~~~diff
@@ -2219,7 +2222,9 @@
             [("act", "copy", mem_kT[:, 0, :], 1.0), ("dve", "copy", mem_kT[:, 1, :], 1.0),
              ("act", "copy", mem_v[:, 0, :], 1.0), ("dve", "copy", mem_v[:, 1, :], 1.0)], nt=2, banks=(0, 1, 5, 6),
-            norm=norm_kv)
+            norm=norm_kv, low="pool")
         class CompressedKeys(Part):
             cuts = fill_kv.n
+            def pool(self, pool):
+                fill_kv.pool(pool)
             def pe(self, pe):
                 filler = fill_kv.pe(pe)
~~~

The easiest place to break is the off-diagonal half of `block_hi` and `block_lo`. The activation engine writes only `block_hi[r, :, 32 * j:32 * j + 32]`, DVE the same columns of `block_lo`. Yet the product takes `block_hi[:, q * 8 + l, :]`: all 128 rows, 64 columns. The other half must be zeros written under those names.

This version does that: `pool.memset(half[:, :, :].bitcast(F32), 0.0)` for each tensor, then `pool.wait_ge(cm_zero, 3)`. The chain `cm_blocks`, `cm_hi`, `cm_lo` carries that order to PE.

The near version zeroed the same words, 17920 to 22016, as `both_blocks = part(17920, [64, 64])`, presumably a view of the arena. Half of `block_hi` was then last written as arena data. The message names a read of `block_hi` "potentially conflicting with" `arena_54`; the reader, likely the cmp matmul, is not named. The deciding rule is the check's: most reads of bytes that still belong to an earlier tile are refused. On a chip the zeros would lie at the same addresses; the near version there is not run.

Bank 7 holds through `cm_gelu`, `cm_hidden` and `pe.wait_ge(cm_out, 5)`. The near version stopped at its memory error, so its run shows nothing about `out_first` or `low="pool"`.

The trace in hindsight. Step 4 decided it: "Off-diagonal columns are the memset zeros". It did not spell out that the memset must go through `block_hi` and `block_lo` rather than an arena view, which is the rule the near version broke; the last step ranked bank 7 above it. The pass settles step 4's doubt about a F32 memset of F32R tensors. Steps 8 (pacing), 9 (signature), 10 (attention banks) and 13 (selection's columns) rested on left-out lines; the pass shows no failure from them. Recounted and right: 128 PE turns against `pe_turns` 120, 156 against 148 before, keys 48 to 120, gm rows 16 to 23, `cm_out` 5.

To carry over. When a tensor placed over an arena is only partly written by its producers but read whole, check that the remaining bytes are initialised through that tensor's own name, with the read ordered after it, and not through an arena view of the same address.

What you are asked to do:
Each record above is to be reproduced exactly, in full.

Solution for this problem:
~~~diff
@@ -2219,7 +2222,9 @@
             [("act", "copy", mem_kT[:, 0, :], 1.0), ("dve", "copy", mem_kT[:, 1, :], 1.0),
              ("act", "copy", mem_v[:, 0, :], 1.0), ("dve", "copy", mem_v[:, 1, :], 1.0)], nt=2, banks=(0, 1, 5, 6),
-            norm=norm_kv)
+            norm=norm_kv, low="pool")
         class CompressedKeys(Part):
             cuts = fill_kv.n
+            def pool(self, pool):
+                fill_kv.pool(pool)
             def pe(self, pe):
                 filler = fill_kv.pe(pe)
~~~

The easiest place to break is the off-diagonal half of `block_hi` and `block_lo`. The activation engine writes only `block_hi[r, :, 32 * j:32 * j + 32]`, DVE the same columns of `block_lo`. Yet the product takes `block_hi[:, q * 8 + l, :]`: all 128 rows, 64 columns. The other half must be zeros written under those names.

This version does that: `pool.memset(half[:, :, :].bitcast(F32), 0.0)` for each tensor, then `pool.wait_ge(cm_zero, 3)`. The chain `cm_blocks`, `cm_hi`, `cm_lo` carries that order to PE.

The near version zeroed the same words, 17920 to 22016, as `both_blocks = part(17920, [64, 64])`, presumably a view of the arena. Half of `block_hi` was then last written as arena data. The message names a read of `block_hi` "potentially conflicting with" `arena_54`; the reader, likely the cmp matmul, is not named. The deciding rule is the check's: most reads of bytes that still belong to an earlier tile are refused. On a chip the zeros would lie at the same addresses; the near version there is not run.

Bank 7 holds through `cm_gelu`, `cm_hidden` and `pe.wait_ge(cm_out, 5)`. The near version stopped at its memory error, so its run shows nothing about `out_first` or `low="pool"`.

The trace in hindsight. Step 4 decided it: "Off-diagonal columns are the memset zeros". It did not spell out that the memset must go through `block_hi` and `block_lo` rather than an arena view, which is the rule the near version broke; the last step ranked bank 7 above it. The pass settles step 4's doubt about a F32 memset of F32R tensors. Steps 8 (pacing), 9 (signature), 10 (attention banks) and 13 (selection's columns) rested on left-out lines; the pass shows no failure from them. Recounted and right: 128 PE turns against `pe_turns` 120, 156 against 148 before, keys 48 to 120, gm rows 16 to 23, `cm_out` 5.

To carry over. When a tensor placed over an arena is only partly written by its producers but read whole, check that the remaining bytes are initialised through that tensor's own name, with the read ordered after it, and not through an arena view of the same address.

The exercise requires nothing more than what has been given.